> [PROBLEM TO SOLVE]
From the first line to the last, copy the data exactly.

> [DATA PROVIDED]
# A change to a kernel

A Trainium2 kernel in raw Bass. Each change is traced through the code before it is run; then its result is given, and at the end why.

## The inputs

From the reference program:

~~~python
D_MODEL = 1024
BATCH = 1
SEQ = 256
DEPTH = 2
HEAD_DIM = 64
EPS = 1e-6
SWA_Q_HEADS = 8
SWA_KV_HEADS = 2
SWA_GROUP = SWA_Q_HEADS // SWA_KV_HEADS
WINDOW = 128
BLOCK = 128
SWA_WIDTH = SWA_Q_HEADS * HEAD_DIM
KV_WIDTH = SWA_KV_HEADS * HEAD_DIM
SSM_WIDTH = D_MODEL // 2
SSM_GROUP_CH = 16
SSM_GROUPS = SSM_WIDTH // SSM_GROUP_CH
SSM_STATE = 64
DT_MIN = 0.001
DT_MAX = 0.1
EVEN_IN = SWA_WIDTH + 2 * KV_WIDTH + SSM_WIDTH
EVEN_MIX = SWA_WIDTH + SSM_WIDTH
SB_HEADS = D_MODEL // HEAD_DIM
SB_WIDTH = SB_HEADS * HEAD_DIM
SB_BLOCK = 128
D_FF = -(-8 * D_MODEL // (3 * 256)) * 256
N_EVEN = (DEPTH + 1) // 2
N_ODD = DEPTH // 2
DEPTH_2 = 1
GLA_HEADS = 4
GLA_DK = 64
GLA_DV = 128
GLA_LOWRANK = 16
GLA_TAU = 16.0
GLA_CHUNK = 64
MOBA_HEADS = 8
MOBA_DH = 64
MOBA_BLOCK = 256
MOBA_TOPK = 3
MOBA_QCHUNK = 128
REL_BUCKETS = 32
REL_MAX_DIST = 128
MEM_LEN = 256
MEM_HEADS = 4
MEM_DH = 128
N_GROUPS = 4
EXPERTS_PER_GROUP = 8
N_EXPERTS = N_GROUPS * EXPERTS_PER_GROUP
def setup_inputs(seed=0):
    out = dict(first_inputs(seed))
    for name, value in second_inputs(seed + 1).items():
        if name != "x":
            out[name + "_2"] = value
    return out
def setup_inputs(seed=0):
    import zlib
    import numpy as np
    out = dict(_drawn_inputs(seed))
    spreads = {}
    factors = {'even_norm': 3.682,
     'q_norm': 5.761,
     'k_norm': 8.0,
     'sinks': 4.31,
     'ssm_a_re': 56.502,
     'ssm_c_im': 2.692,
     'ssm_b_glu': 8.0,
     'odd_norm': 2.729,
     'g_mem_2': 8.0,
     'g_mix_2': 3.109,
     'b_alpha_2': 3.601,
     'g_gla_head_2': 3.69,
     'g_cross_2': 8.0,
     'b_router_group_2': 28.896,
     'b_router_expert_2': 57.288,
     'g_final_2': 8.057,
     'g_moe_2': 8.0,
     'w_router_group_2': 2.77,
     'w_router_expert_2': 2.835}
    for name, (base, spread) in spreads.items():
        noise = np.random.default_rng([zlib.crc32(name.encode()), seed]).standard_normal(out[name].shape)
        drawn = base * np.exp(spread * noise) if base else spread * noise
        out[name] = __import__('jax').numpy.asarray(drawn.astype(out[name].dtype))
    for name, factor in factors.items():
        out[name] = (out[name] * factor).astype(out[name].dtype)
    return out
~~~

> [TASK ANSWER]
# A change to a kernel

A Trainium2 kernel in raw Bass. Each change is traced through the code before it is run; then its result is given, and at the end why.

## The inputs

From the reference program:

~~~python
D_MODEL = 1024
BATCH = 1
SEQ = 256
DEPTH = 2
HEAD_DIM = 64
EPS = 1e-6
SWA_Q_HEADS = 8
SWA_KV_HEADS = 2
SWA_GROUP = SWA_Q_HEADS // SWA_KV_HEADS
WINDOW = 128
BLOCK = 128
SWA_WIDTH = SWA_Q_HEADS * HEAD_DIM
KV_WIDTH = SWA_KV_HEADS * HEAD_DIM
SSM_WIDTH = D_MODEL // 2
SSM_GROUP_CH = 16
SSM_GROUPS = SSM_WIDTH // SSM_GROUP_CH
SSM_STATE = 64
DT_MIN = 0.001
DT_MAX = 0.1
EVEN_IN = SWA_WIDTH + 2 * KV_WIDTH + SSM_WIDTH
EVEN_MIX = SWA_WIDTH + SSM_WIDTH
SB_HEADS = D_MODEL // HEAD_DIM
SB_WIDTH = SB_HEADS * HEAD_DIM
SB_BLOCK = 128
D_FF = -(-8 * D_MODEL // (3 * 256)) * 256
N_EVEN = (DEPTH + 1) // 2
N_ODD = DEPTH // 2
DEPTH_2 = 1
GLA_HEADS = 4
GLA_DK = 64
GLA_DV = 128
GLA_LOWRANK = 16
GLA_TAU = 16.0
GLA_CHUNK = 64
MOBA_HEADS = 8
MOBA_DH = 64
MOBA_BLOCK = 256
MOBA_TOPK = 3
MOBA_QCHUNK = 128
REL_BUCKETS = 32
REL_MAX_DIST = 128
MEM_LEN = 256
MEM_HEADS = 4
MEM_DH = 128
N_GROUPS = 4
EXPERTS_PER_GROUP = 8
N_EXPERTS = N_GROUPS * EXPERTS_PER_GROUP
def setup_inputs(seed=0):
    out = dict(first_inputs(seed))
    for name, value in second_inputs(seed + 1).items():
        if name != "x":
            out[name + "_2"] = value
    return out
def setup_inputs(seed=0):
    import zlib
    import numpy as np
    out = dict(_drawn_inputs(seed))
    spreads = {}
    factors = {'even_norm': 3.682,
     'q_norm': 5.761,
     'k_norm': 8.0,
     'sinks': 4.31,
     'ssm_a_re': 56.502,
     'ssm_c_im': 2.692,
     'ssm_b_glu': 8.0,
     'odd_norm': 2.729,
     'g_mem_2': 8.0,
     'g_mix_2': 3.109,
     'b_alpha_2': 3.601,
     'g_gla_head_2': 3.69,
     'g_cross_2': 8.0,
     'b_router_group_2': 28.896,
     'b_router_expert_2': 57.288,
     'g_final_2': 8.057,
     'g_moe_2': 8.0,
     'w_router_group_2': 2.77,
     'w_router_expert_2': 2.835}
    for name, (base, spread) in spreads.items():
        noise = np.random.default_rng([zlib.crc32(name.encode()), seed]).standard_normal(out[name].shape)
        drawn = base * np.exp(spread * noise) if base else spread * noise
        out[name] = __import__('jax').numpy.asarray(drawn.astype(out[name].dtype))
    for name, factor in factors.items():
        out[name] = (out[name] * factor).astype(out[name].dtype)
    return out
~~~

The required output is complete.